-- Description of the task --
Scan the data below for the string "only". Show every line where it turns up.
[The input Boundary: Start]
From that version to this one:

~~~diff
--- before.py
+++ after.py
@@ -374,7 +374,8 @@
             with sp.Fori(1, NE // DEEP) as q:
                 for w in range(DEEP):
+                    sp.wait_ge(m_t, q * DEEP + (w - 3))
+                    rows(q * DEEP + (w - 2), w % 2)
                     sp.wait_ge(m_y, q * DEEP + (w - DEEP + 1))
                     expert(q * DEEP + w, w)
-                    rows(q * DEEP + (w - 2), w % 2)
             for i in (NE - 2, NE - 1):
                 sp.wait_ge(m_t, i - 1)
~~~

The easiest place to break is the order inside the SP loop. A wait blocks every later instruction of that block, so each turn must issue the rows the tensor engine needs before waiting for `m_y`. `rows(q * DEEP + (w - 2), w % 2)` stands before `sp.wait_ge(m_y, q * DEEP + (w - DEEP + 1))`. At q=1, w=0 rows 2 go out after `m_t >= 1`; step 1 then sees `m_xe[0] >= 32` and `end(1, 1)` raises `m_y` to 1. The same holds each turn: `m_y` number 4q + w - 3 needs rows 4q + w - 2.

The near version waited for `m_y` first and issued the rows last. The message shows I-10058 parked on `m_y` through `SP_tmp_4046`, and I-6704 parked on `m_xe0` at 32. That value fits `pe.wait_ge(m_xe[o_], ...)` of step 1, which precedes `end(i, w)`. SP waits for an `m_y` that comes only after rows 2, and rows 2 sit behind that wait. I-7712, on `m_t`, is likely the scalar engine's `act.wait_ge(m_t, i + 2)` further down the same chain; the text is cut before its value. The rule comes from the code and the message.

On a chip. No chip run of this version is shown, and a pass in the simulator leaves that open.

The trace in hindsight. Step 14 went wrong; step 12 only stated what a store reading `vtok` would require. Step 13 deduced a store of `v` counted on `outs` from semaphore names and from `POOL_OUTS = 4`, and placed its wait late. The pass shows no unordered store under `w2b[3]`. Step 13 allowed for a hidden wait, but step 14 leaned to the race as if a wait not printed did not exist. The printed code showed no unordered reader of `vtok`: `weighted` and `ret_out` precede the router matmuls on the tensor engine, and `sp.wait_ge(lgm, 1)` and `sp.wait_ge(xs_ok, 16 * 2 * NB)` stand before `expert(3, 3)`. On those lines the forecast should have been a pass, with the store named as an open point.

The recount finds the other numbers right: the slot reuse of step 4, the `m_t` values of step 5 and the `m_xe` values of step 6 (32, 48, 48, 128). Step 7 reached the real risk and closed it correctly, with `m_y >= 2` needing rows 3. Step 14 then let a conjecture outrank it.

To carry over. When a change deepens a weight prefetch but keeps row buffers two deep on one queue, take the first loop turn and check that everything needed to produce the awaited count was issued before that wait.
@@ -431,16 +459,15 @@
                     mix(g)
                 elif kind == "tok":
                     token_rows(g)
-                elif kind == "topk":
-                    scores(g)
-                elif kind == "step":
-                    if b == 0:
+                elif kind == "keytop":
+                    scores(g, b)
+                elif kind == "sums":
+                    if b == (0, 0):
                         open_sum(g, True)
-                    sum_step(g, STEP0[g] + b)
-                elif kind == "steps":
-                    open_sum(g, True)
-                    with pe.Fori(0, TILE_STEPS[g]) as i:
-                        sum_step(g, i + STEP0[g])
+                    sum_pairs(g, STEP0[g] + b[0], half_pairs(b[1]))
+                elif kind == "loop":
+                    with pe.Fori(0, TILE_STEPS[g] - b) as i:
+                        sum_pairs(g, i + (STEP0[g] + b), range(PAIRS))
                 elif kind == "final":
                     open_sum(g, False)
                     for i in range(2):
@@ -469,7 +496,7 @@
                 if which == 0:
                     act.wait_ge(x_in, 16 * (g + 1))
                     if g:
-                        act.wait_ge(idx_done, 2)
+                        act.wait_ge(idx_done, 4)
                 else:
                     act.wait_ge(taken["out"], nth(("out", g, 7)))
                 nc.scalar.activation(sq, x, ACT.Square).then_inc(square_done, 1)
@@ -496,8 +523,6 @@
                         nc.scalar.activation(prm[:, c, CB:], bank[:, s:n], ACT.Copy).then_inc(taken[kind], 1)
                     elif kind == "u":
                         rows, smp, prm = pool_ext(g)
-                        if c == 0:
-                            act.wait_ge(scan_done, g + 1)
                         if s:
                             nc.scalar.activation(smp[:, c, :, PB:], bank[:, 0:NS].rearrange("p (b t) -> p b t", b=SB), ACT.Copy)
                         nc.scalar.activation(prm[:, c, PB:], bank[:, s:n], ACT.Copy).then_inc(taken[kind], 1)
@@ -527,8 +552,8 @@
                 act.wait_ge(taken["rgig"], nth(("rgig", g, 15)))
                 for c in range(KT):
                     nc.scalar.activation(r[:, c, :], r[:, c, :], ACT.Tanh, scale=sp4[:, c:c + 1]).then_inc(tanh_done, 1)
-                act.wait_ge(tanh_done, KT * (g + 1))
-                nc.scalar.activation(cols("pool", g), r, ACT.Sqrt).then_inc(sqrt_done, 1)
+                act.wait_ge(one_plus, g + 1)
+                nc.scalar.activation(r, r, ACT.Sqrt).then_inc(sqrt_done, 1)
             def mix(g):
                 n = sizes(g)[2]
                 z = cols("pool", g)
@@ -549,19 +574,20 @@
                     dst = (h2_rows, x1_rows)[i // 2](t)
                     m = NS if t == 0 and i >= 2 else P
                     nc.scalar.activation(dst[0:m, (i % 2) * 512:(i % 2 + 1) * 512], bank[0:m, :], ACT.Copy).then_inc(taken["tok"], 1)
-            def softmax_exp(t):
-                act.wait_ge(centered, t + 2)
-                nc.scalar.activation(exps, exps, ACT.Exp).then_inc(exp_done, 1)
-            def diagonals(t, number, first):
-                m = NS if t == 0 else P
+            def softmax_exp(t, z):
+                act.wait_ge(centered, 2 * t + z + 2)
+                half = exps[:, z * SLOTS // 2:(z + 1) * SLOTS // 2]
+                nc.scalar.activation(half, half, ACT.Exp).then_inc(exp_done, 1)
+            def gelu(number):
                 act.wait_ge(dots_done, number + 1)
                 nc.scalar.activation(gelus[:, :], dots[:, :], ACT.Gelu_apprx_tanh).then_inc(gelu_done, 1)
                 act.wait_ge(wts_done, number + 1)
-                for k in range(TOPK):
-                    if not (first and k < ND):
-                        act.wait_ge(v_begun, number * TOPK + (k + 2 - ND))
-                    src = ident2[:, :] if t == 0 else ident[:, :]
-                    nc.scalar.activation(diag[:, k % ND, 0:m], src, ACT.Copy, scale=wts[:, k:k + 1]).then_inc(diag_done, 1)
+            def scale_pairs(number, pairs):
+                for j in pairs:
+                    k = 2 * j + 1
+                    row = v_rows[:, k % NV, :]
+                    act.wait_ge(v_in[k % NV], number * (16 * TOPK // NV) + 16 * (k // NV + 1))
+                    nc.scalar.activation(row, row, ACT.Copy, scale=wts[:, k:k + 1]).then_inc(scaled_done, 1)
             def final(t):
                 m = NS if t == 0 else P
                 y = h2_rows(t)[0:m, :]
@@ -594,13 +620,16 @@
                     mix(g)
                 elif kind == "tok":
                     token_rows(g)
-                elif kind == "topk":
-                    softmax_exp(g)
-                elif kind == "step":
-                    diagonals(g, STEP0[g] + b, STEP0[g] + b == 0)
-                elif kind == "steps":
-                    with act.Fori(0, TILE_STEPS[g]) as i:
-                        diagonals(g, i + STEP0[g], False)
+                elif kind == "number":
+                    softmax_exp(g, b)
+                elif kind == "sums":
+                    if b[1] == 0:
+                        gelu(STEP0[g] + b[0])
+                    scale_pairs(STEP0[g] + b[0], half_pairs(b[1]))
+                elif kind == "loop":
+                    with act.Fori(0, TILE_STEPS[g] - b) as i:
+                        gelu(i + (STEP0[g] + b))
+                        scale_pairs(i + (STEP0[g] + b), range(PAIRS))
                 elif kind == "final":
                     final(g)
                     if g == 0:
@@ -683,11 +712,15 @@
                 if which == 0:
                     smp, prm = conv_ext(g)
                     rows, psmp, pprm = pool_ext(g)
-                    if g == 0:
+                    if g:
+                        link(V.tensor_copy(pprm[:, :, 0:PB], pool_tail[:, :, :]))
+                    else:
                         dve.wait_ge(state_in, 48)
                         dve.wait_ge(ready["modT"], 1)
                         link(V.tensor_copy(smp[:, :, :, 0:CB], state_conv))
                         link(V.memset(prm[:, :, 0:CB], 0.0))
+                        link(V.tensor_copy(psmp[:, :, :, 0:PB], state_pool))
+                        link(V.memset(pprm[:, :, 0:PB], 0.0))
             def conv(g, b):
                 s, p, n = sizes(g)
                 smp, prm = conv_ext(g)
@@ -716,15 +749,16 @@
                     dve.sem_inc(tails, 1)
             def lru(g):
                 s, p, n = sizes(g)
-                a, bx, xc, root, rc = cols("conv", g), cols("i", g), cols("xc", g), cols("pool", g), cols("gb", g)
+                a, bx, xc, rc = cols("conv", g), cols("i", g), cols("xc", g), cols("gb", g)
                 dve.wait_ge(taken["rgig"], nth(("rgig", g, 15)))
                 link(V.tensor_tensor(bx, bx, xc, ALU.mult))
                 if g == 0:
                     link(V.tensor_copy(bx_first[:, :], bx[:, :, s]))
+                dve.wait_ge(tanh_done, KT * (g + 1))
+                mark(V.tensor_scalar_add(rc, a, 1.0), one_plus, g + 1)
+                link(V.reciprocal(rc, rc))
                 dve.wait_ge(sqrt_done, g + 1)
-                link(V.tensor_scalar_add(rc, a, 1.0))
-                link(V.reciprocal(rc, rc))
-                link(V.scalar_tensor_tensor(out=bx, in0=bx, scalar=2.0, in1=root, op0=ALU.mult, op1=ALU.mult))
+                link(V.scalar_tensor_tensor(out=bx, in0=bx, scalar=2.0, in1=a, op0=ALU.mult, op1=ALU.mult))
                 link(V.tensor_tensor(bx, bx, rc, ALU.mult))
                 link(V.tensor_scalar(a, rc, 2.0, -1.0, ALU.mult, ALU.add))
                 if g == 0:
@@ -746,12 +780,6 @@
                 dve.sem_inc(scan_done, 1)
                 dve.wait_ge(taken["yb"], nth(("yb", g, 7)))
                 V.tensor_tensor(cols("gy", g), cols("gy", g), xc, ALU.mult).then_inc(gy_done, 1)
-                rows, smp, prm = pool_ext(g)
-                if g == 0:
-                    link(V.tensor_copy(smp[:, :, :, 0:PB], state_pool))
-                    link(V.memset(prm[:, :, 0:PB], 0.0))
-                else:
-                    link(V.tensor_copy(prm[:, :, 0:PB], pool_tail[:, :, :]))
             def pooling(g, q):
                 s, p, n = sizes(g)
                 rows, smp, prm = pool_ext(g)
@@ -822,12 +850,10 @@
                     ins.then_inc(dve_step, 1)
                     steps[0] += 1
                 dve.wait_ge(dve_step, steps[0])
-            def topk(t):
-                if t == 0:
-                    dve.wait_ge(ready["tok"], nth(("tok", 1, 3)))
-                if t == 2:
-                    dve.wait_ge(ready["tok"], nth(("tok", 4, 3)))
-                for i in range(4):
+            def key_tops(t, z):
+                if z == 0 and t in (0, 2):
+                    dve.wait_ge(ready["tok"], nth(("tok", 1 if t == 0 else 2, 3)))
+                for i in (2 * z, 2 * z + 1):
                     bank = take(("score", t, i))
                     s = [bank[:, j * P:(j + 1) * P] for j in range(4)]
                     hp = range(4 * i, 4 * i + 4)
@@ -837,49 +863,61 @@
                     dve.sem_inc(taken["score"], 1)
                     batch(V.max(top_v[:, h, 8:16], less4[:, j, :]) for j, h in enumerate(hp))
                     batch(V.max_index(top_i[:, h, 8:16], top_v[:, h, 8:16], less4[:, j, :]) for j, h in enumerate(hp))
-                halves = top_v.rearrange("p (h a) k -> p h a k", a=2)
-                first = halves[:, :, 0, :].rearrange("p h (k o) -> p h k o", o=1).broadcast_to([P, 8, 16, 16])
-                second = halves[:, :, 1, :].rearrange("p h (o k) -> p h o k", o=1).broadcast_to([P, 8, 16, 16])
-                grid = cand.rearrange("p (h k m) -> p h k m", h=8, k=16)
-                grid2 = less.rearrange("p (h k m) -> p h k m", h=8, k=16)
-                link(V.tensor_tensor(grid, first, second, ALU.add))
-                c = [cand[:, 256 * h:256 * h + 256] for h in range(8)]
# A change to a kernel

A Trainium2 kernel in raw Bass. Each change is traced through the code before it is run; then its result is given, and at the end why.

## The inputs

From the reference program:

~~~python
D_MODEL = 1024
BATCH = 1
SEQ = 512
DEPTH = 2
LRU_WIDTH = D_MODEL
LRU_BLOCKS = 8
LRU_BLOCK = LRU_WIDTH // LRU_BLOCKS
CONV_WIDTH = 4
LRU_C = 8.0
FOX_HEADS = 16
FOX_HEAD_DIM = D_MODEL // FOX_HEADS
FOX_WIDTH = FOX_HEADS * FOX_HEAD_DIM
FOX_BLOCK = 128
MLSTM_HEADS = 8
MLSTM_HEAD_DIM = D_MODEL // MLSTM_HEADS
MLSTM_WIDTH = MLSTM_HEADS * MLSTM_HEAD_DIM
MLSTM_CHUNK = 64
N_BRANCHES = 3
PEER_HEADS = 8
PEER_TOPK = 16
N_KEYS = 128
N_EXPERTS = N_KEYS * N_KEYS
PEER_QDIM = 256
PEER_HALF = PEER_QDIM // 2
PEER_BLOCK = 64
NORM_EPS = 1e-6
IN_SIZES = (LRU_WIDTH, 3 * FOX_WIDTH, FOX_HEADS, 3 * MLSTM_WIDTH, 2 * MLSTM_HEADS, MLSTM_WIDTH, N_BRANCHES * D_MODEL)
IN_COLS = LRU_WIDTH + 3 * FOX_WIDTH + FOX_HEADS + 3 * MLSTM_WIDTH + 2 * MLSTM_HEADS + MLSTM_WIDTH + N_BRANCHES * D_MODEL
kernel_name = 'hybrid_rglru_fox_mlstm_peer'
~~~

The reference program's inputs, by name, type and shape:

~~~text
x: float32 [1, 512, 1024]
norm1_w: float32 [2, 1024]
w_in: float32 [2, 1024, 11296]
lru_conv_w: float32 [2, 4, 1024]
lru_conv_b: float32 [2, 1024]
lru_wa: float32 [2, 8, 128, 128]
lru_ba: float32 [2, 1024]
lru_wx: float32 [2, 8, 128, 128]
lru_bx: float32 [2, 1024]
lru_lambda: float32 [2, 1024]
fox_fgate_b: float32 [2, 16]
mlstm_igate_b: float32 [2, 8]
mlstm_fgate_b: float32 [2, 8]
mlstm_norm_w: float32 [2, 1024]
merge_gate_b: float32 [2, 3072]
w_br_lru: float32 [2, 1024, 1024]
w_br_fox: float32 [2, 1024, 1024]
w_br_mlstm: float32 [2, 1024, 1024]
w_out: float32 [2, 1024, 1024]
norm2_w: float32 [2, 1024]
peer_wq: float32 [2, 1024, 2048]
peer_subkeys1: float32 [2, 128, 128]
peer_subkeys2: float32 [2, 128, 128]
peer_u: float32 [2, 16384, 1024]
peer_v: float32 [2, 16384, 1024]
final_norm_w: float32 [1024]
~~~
[The input Boundary: End]
-- Answer section --
The near version waited for `m_y` first and issued the rows last. The message shows I-10058 parked on `m_y` through `SP_tmp_4046`, and I-6704 parked on `m_xe0` at 32. That value fits `pe.wait_ge(m_xe[o_], ...)` of step 1, which precedes `end(i, w)`. SP waits for an `m_y` that comes only after rows 2, and rows 2 sit behind that wait. I-7712, on `m_t`, is likely the scalar engine's `act.wait_ge(m_t, i + 2)` further down the same chain; the text is cut before its value. The rule comes from the code and the message.
The trace in hindsight. Step 14 went wrong; step 12 only stated what a store reading `vtok` would require. Step 13 deduced a store of `v` counted on `outs` from semaphore names and from `POOL_OUTS = 4`, and placed its wait late. The pass shows no unordered store under `w2b[3]`. Step 13 allowed for a hidden wait, but step 14 leaned to the race as if a wait not printed did not exist. The printed code showed no unordered reader of `vtok`: `weighted` and `ret_out` precede the router matmuls on the tensor engine, and `sp.wait_ge(lgm, 1)` and `sp.wait_ge(xs_ok, 16 * 2 * NB)` stand before `expert(3, 3)`. On those lines the forecast should have been a pass, with the store named as an open point.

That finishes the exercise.